#### TASK TO COMPLETE:
Repeat, line for line, the entries below from the first line to the line containing "-299,7 +300,7 @@", counting both ends.

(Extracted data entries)
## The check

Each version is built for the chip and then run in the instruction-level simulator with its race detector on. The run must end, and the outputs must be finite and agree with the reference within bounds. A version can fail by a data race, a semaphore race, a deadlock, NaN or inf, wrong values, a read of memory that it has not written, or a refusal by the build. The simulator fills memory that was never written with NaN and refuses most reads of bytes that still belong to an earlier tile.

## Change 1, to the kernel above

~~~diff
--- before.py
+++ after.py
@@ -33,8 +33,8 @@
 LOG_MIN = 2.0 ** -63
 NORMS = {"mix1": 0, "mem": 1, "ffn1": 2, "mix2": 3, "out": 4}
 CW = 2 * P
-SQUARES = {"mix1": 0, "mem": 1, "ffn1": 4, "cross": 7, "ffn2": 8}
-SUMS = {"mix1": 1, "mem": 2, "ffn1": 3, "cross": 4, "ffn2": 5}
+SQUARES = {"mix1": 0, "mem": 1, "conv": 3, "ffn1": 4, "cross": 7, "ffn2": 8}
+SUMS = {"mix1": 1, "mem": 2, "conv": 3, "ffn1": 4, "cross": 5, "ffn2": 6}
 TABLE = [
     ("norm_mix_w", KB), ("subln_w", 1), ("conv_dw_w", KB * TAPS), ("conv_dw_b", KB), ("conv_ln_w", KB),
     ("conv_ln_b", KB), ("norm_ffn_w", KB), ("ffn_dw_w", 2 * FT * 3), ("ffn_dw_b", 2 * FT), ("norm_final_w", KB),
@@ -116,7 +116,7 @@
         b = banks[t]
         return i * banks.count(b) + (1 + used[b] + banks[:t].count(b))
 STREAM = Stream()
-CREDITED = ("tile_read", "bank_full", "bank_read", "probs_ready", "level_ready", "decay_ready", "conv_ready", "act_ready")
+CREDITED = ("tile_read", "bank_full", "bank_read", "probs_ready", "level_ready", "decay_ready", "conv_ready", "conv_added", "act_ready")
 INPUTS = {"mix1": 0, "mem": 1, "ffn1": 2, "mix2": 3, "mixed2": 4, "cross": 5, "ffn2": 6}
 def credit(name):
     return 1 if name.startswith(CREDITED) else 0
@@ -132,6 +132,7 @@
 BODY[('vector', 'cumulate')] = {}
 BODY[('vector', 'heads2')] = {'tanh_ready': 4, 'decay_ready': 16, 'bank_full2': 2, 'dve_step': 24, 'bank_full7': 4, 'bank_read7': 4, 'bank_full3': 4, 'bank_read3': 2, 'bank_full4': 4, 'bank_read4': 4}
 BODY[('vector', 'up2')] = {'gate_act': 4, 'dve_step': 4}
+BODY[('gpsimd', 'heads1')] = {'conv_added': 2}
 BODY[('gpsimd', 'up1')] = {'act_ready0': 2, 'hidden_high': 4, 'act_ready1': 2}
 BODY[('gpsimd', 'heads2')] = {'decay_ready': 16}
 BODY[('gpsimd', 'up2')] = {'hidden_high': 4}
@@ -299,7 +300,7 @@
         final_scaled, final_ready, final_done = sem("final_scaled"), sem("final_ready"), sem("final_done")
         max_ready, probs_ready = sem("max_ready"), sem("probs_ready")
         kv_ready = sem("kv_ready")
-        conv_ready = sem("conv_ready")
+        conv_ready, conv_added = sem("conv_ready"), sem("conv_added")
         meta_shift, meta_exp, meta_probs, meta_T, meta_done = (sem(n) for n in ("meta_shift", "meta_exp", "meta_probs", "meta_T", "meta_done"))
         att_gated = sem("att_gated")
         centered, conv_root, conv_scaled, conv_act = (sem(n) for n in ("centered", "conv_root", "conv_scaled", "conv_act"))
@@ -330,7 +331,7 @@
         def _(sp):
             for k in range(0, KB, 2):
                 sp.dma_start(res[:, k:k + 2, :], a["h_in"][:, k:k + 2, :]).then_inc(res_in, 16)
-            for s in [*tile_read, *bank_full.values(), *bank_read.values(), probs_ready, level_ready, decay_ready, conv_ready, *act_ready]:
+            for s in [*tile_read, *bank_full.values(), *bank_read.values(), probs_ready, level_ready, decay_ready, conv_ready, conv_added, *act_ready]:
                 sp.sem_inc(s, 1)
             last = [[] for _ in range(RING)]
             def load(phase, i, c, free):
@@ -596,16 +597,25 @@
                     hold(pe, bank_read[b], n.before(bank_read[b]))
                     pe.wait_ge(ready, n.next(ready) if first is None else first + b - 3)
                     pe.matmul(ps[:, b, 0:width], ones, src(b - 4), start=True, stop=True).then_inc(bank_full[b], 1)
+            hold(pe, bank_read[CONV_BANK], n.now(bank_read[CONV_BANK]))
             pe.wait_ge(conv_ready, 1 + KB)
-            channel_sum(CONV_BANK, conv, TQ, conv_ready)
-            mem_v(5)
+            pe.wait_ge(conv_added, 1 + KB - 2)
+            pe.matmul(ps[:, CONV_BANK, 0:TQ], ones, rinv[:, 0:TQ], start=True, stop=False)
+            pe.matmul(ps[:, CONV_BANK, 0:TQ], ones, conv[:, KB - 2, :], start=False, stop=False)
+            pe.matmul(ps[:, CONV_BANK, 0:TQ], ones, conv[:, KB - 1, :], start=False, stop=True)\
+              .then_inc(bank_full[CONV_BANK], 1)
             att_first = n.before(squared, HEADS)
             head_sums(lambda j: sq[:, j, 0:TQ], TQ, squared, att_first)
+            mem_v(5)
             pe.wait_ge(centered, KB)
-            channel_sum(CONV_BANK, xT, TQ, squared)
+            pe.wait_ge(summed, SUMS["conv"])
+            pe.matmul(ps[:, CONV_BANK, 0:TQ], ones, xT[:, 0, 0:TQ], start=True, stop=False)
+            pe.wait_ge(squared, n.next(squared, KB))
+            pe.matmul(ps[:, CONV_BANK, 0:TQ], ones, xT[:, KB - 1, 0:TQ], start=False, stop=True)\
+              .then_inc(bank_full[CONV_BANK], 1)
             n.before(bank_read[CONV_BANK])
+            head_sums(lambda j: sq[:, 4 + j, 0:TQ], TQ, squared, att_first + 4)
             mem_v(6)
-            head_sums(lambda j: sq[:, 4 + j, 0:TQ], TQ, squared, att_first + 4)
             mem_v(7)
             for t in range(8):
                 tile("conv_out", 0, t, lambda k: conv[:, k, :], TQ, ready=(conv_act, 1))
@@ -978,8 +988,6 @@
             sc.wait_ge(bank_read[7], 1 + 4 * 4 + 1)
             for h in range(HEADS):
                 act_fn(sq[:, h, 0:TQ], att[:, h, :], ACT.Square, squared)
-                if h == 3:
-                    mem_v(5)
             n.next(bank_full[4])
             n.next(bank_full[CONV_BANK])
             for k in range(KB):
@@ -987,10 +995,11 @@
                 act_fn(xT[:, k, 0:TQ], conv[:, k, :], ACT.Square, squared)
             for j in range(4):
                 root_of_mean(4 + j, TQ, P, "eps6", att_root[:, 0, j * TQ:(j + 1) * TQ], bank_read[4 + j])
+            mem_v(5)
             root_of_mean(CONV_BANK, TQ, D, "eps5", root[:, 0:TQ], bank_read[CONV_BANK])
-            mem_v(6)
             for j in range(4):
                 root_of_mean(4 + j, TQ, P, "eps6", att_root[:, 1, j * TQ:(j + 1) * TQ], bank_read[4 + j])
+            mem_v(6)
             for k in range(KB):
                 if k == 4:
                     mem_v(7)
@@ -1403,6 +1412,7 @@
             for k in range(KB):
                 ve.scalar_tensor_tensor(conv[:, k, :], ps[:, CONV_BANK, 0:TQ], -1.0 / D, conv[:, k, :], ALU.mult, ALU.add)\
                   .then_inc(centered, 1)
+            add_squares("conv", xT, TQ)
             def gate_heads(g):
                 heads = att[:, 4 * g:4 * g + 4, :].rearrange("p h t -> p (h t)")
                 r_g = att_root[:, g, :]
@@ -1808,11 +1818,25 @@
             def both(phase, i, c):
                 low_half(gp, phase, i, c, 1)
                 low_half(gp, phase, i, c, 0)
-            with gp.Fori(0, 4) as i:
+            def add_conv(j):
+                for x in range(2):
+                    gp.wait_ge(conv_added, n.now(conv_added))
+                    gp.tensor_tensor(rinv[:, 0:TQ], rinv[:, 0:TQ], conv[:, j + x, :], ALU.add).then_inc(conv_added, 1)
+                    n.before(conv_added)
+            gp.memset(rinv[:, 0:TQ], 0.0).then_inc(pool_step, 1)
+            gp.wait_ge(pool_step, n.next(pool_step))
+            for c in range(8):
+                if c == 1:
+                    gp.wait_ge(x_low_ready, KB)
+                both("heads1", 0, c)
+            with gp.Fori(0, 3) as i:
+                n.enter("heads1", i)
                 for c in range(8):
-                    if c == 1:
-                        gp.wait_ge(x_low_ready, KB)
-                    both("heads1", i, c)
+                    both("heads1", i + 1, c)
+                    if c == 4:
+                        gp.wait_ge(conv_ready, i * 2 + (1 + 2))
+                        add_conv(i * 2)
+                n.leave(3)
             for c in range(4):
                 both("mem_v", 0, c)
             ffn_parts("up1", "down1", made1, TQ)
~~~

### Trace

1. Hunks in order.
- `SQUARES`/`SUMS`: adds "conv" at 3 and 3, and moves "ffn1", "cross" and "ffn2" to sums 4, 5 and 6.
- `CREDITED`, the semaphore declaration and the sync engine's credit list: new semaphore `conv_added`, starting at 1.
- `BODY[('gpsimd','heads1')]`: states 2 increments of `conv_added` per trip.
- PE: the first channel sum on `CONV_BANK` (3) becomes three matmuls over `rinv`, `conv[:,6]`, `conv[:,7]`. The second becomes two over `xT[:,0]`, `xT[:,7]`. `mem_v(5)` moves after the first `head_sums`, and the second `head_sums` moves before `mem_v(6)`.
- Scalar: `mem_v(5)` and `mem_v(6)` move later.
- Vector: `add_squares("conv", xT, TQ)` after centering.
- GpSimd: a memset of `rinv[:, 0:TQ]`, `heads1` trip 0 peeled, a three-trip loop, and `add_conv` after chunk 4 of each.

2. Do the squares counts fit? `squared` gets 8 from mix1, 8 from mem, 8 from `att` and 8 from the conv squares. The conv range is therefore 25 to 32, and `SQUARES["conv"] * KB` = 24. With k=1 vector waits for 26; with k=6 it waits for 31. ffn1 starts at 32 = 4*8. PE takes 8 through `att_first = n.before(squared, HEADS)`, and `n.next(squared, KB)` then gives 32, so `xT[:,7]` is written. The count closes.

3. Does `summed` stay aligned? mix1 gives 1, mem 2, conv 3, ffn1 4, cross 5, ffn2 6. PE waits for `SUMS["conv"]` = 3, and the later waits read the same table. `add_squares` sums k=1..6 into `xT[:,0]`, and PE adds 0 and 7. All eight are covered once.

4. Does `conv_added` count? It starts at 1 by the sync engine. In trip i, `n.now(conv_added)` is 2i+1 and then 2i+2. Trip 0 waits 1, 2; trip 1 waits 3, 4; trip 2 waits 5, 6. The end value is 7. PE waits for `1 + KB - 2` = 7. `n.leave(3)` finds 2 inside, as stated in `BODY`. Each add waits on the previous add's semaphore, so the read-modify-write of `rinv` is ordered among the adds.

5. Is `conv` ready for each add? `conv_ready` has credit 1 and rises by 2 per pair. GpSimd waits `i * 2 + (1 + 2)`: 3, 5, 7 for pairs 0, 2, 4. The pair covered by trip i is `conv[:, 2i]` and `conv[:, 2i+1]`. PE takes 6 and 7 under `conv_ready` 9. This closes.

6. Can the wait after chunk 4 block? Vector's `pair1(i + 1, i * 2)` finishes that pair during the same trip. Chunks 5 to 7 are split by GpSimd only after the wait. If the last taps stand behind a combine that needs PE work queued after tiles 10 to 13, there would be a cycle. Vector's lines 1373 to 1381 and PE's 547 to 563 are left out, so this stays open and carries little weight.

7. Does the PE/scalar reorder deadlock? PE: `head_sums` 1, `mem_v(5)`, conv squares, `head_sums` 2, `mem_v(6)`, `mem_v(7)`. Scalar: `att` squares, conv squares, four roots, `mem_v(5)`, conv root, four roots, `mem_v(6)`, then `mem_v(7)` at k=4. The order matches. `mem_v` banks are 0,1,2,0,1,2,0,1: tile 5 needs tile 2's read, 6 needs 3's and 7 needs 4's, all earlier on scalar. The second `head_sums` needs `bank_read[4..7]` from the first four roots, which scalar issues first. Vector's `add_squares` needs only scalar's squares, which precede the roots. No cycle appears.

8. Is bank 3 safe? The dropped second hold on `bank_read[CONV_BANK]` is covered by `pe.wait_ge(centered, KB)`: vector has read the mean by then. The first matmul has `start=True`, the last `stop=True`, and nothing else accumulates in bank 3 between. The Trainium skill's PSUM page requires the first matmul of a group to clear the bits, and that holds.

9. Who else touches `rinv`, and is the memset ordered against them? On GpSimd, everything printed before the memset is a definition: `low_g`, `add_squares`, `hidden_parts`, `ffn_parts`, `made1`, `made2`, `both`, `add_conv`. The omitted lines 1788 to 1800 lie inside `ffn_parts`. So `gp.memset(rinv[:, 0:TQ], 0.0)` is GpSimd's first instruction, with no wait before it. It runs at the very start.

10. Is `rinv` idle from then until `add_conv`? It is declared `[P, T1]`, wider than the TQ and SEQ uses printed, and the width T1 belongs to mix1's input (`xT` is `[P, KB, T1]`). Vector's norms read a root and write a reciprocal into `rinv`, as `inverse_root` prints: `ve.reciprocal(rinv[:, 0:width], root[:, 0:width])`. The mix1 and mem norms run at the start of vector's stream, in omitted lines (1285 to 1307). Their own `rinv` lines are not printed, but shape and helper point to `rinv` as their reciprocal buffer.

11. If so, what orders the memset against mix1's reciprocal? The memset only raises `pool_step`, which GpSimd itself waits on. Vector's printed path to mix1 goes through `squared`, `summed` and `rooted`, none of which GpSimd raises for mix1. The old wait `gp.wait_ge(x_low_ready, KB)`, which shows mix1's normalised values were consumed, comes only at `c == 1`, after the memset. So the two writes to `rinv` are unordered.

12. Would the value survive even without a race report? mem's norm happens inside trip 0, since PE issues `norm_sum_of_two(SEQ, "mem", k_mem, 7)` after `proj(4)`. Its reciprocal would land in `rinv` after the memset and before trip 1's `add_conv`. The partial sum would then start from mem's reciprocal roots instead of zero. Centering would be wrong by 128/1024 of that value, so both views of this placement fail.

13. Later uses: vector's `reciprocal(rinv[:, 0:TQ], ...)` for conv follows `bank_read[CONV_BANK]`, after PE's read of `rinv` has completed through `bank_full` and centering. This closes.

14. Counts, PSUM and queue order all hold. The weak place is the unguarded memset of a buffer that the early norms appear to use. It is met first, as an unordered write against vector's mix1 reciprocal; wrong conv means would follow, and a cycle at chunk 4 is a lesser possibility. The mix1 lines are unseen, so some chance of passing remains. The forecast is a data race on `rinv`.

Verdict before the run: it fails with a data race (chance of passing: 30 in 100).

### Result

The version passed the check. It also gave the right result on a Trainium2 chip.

#### TASK OUTPUT:
## The check

Each version is built for the chip and then run in the instruction-level simulator with its race detector on. The run must end, and the outputs must be finite and agree with the reference within bounds. A version can fail by a data race, a semaphore race, a deadlock, NaN or inf, wrong values, a read of memory that it has not written, or a refusal by the build. The simulator fills memory that was never written with NaN and refuses most reads of bytes that still belong to an earlier tile.

## Change 1, to the kernel above

~~~diff
--- before.py
+++ after.py
@@ -33,8 +33,8 @@
 LOG_MIN = 2.0 ** -63
 NORMS = {"mix1": 0, "mem": 1, "ffn1": 2, "mix2": 3, "out": 4}
 CW = 2 * P
-SQUARES = {"mix1": 0, "mem": 1, "ffn1": 4, "cross": 7, "ffn2": 8}
-SUMS = {"mix1": 1, "mem": 2, "ffn1": 3, "cross": 4, "ffn2": 5}
+SQUARES = {"mix1": 0, "mem": 1, "conv": 3, "ffn1": 4, "cross": 7, "ffn2": 8}
+SUMS = {"mix1": 1, "mem": 2, "conv": 3, "ffn1": 4, "cross": 5, "ffn2": 6}
 TABLE = [
     ("norm_mix_w", KB), ("subln_w", 1), ("conv_dw_w", KB * TAPS), ("conv_dw_b", KB), ("conv_ln_w", KB),
     ("conv_ln_b", KB), ("norm_ffn_w", KB), ("ffn_dw_w", 2 * FT * 3), ("ffn_dw_b", 2 * FT), ("norm_final_w", KB),
@@ -116,7 +116,7 @@
         b = banks[t]
         return i * banks.count(b) + (1 + used[b] + banks[:t].count(b))
 STREAM = Stream()
-CREDITED = ("tile_read", "bank_full", "bank_read", "probs_ready", "level_ready", "decay_ready", "conv_ready", "act_ready")
+CREDITED = ("tile_read", "bank_full", "bank_read", "probs_ready", "level_ready", "decay_ready", "conv_ready", "conv_added", "act_ready")
 INPUTS = {"mix1": 0, "mem": 1, "ffn1": 2, "mix2": 3, "mixed2": 4, "cross": 5, "ffn2": 6}
 def credit(name):
     return 1 if name.startswith(CREDITED) else 0
@@ -132,6 +132,7 @@
 BODY[('vector', 'cumulate')] = {}
 BODY[('vector', 'heads2')] = {'tanh_ready': 4, 'decay_ready': 16, 'bank_full2': 2, 'dve_step': 24, 'bank_full7': 4, 'bank_read7': 4, 'bank_full3': 4, 'bank_read3': 2, 'bank_full4': 4, 'bank_read4': 4}
 BODY[('vector', 'up2')] = {'gate_act': 4, 'dve_step': 4}
+BODY[('gpsimd', 'heads1')] = {'conv_added': 2}
 BODY[('gpsimd', 'up1')] = {'act_ready0': 2, 'hidden_high': 4, 'act_ready1': 2}
 BODY[('gpsimd', 'heads2')] = {'decay_ready': 16}
 BODY[('gpsimd', 'up2')] = {'hidden_high': 4}
@@ -299,7 +300,7 @@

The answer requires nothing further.